ASSIGNMENT: Take the entries below and print, exactly, the stretch from the line containing "The forecast's parts" through the line containing "- The projection's", both included.

(Records from a data collection)

- - - - -

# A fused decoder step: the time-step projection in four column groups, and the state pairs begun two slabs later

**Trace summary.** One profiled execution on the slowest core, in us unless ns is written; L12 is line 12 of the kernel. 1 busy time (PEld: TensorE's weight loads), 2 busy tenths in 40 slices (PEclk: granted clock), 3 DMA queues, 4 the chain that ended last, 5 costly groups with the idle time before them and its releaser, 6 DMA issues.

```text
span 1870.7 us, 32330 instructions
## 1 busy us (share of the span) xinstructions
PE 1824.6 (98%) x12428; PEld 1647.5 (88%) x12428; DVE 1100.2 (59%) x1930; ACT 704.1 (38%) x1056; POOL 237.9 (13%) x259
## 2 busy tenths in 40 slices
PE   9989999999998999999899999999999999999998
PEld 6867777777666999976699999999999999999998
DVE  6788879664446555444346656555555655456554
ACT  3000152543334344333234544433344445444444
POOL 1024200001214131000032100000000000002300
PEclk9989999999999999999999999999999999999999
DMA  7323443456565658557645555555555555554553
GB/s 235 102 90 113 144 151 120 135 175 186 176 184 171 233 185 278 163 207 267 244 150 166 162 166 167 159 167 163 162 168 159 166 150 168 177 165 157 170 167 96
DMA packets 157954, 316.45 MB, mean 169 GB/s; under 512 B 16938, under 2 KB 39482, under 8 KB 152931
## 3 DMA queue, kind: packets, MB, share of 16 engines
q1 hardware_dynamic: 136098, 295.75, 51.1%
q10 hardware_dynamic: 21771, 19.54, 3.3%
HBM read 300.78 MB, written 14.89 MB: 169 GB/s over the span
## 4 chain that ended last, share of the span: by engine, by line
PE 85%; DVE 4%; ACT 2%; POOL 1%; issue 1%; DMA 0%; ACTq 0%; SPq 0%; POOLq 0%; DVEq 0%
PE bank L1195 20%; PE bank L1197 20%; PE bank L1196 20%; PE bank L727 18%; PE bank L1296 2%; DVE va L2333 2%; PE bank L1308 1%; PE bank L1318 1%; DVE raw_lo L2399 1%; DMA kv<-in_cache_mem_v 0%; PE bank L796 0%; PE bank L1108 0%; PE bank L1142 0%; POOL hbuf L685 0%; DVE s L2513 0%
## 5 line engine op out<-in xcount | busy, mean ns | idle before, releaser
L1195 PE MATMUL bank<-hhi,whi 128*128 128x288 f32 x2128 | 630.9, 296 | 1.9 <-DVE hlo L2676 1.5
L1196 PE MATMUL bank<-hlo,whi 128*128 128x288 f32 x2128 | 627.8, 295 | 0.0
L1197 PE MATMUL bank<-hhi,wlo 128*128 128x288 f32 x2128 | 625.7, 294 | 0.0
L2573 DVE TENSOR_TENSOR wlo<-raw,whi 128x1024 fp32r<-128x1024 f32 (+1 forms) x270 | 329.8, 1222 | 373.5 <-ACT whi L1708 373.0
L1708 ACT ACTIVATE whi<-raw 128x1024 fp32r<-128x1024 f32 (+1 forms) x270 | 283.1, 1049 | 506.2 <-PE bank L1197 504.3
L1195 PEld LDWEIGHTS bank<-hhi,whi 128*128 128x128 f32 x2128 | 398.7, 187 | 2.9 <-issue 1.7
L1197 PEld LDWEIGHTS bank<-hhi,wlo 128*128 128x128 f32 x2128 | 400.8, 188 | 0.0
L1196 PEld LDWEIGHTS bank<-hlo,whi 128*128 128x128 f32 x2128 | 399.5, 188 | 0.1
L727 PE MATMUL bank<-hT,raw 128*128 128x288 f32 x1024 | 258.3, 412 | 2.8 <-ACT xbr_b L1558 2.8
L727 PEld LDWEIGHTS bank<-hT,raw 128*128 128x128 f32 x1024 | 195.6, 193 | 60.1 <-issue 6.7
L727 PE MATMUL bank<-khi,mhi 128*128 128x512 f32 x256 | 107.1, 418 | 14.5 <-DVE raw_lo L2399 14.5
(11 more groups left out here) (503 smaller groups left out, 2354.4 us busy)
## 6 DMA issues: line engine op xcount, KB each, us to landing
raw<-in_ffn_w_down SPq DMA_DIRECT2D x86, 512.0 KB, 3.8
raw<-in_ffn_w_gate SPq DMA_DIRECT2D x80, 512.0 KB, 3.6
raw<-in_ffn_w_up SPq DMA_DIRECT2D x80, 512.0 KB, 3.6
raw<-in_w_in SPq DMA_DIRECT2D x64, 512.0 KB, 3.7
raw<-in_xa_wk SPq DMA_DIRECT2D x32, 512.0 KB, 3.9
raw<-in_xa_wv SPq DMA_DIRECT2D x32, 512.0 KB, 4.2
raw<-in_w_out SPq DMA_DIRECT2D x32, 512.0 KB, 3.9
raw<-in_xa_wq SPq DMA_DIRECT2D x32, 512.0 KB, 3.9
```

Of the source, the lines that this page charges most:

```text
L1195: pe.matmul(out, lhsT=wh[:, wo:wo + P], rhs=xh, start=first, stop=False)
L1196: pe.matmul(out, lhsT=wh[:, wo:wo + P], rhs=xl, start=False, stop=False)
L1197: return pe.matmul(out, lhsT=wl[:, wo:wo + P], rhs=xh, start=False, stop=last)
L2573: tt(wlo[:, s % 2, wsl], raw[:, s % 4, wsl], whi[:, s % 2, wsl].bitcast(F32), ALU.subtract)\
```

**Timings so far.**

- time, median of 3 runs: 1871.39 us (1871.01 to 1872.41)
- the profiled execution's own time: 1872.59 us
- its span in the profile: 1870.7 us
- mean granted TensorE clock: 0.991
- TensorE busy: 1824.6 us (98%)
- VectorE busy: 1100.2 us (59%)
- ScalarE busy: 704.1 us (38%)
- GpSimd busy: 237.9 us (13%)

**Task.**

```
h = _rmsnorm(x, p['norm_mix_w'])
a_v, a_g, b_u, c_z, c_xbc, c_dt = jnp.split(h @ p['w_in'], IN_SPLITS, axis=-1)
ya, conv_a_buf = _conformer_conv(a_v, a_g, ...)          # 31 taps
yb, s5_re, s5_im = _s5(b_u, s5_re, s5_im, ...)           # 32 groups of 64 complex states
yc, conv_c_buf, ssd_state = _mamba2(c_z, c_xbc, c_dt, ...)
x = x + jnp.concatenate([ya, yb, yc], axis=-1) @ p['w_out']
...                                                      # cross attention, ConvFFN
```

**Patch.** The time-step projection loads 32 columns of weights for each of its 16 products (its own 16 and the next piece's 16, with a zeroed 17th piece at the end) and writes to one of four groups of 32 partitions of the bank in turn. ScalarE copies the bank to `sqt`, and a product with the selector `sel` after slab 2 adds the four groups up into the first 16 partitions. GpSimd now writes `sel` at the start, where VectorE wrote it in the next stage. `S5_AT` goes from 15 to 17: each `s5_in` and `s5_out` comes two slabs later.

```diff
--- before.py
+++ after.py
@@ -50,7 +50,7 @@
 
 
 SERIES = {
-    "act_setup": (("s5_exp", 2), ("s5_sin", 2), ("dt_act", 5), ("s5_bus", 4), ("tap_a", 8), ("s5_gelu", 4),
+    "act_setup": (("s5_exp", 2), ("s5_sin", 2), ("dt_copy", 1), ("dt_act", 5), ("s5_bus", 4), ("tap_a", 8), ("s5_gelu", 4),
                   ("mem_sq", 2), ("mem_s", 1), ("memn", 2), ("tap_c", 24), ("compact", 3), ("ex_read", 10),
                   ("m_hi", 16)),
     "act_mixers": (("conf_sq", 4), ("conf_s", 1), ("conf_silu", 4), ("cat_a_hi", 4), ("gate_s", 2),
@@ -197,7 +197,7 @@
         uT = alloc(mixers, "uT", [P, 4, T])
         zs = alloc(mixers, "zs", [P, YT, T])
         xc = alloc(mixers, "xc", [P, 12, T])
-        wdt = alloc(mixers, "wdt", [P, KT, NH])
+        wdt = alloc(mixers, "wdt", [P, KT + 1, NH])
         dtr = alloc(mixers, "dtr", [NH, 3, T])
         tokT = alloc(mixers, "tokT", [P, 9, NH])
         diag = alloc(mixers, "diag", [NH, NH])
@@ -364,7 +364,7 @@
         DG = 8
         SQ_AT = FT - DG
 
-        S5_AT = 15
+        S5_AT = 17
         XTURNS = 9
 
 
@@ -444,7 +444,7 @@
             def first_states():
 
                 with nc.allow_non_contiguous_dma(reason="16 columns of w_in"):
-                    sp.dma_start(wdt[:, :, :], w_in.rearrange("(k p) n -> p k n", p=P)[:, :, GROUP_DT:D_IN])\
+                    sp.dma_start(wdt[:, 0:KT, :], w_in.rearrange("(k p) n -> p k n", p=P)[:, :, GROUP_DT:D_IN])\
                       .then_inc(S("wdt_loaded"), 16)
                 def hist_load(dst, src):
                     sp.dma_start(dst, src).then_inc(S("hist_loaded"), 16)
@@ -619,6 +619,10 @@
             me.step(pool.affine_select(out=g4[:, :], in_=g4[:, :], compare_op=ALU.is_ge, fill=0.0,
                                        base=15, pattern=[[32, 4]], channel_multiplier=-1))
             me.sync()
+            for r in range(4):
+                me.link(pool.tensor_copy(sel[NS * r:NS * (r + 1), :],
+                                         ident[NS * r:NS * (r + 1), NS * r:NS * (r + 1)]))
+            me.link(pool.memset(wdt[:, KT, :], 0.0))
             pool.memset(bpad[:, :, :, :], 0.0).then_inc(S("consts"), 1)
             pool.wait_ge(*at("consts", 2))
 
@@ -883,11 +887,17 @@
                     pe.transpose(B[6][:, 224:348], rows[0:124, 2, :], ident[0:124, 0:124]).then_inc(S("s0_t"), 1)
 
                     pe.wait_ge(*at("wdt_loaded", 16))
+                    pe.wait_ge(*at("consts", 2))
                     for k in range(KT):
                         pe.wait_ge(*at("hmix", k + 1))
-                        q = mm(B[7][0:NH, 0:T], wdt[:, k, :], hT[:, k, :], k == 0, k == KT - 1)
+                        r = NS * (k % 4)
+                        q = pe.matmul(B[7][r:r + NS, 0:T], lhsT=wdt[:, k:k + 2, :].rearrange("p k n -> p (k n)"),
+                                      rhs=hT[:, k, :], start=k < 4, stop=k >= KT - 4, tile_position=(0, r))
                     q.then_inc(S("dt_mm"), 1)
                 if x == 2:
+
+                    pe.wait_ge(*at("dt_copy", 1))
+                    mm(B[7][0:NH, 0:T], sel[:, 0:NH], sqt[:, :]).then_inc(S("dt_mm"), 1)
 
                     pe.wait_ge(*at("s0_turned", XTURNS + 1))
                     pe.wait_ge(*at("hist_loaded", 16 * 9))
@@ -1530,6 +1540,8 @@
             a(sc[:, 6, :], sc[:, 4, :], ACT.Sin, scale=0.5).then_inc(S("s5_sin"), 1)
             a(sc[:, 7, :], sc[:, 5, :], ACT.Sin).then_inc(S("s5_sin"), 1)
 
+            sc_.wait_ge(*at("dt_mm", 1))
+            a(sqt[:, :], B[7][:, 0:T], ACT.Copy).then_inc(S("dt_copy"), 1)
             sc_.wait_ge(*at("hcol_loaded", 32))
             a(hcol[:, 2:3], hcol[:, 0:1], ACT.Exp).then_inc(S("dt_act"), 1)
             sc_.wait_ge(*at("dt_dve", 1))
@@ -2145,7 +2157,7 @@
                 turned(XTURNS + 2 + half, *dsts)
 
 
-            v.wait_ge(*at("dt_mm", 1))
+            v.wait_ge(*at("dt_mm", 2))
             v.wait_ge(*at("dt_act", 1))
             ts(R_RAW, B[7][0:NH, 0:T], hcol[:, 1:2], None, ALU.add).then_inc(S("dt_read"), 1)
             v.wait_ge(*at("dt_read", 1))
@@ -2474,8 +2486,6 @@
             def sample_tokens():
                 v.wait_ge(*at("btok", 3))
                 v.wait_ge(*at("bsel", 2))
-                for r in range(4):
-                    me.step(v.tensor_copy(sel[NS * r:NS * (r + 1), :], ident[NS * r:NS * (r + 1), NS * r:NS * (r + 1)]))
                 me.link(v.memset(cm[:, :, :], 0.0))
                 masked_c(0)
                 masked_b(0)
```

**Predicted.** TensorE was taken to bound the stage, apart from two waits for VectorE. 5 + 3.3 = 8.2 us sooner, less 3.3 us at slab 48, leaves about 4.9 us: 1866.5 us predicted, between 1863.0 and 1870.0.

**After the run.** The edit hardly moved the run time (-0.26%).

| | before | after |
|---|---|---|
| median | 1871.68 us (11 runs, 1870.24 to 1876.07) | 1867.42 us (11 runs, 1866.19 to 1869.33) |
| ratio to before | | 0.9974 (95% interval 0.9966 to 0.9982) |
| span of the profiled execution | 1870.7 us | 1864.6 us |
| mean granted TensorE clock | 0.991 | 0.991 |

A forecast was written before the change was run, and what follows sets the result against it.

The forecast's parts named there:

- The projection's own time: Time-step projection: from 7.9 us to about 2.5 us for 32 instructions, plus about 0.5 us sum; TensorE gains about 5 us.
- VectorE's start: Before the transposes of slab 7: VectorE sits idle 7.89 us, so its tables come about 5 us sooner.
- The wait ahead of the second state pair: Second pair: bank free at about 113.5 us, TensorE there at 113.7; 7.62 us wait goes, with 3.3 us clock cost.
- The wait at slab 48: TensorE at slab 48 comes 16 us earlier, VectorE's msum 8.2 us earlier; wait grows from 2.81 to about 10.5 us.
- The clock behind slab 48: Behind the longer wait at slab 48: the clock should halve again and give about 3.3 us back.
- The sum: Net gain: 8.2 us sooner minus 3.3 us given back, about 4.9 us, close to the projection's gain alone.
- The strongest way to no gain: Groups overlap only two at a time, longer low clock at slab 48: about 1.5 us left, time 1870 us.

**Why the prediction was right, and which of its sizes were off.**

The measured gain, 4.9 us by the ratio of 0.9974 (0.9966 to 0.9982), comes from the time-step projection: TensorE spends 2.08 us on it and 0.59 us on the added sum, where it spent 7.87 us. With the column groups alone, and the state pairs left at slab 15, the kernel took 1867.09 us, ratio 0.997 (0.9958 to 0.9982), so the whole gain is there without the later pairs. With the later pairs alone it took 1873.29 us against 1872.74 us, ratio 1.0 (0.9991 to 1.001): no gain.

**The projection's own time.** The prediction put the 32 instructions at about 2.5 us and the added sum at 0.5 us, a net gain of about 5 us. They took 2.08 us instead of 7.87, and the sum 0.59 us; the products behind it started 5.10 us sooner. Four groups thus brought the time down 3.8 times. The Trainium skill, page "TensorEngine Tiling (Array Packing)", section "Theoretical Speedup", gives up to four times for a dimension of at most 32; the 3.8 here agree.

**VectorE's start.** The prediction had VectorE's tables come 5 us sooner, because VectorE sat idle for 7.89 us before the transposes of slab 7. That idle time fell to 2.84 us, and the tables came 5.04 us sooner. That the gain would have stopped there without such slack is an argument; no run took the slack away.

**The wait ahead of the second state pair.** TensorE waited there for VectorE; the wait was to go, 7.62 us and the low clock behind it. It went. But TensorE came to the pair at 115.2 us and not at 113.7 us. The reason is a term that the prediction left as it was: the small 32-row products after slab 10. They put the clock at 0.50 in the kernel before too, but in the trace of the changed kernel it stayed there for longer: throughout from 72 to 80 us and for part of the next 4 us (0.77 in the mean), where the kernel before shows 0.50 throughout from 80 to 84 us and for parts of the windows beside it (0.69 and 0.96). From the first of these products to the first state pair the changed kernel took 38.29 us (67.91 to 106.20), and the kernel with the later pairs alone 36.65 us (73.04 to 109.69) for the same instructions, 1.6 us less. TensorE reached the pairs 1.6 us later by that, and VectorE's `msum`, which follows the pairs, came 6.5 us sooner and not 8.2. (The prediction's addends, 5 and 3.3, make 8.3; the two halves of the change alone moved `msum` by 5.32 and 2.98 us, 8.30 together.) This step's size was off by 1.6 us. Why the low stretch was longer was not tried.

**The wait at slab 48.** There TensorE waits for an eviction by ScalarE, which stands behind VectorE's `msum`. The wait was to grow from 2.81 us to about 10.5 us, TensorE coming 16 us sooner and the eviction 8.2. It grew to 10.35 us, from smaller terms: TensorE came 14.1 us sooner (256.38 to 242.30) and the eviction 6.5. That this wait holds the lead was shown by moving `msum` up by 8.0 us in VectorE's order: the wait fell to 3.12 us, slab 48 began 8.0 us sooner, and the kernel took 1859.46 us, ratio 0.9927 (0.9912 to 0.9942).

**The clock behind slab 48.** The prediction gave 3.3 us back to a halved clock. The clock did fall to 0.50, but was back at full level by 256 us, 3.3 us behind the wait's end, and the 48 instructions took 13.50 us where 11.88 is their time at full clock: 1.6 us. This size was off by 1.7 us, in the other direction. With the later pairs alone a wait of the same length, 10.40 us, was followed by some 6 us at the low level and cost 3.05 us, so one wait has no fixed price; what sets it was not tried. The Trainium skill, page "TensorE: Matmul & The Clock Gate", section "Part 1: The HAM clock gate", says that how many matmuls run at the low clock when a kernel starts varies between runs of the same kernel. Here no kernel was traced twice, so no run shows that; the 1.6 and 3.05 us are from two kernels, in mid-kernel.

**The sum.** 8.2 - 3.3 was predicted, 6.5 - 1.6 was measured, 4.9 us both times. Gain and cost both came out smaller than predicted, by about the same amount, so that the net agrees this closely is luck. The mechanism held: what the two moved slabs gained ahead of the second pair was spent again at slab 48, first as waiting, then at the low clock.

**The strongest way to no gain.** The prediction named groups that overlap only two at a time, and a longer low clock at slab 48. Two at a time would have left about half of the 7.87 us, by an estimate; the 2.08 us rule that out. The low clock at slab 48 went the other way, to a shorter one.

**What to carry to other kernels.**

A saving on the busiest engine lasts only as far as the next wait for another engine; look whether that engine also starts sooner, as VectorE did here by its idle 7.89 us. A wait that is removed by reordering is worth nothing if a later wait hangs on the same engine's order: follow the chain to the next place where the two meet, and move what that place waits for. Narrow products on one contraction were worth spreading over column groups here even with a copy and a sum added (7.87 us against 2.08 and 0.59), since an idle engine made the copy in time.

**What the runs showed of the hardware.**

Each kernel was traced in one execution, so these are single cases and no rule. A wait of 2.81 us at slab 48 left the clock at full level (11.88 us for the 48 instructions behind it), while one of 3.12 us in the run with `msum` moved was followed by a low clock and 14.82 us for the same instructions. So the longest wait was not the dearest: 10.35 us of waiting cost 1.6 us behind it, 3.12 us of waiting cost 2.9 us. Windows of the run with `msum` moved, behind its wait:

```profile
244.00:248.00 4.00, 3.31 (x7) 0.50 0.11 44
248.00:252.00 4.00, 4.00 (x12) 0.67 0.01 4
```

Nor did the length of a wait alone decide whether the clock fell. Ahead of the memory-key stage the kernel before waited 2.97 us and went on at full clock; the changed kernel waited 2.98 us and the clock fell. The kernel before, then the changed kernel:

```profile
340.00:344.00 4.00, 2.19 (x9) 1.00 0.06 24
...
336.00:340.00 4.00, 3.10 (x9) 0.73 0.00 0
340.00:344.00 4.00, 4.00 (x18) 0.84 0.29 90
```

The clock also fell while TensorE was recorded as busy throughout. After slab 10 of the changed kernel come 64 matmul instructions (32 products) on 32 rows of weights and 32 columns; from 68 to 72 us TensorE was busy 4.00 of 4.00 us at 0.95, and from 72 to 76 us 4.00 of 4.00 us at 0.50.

- - - - -

EXERCISE ANSWER:
The forecast's parts named there:

- The projection's own time: Time-step projection: from 7.9 us to about 2.5 us for 32 instructions, plus about 0.5 us sum; TensorE gains about 5 us.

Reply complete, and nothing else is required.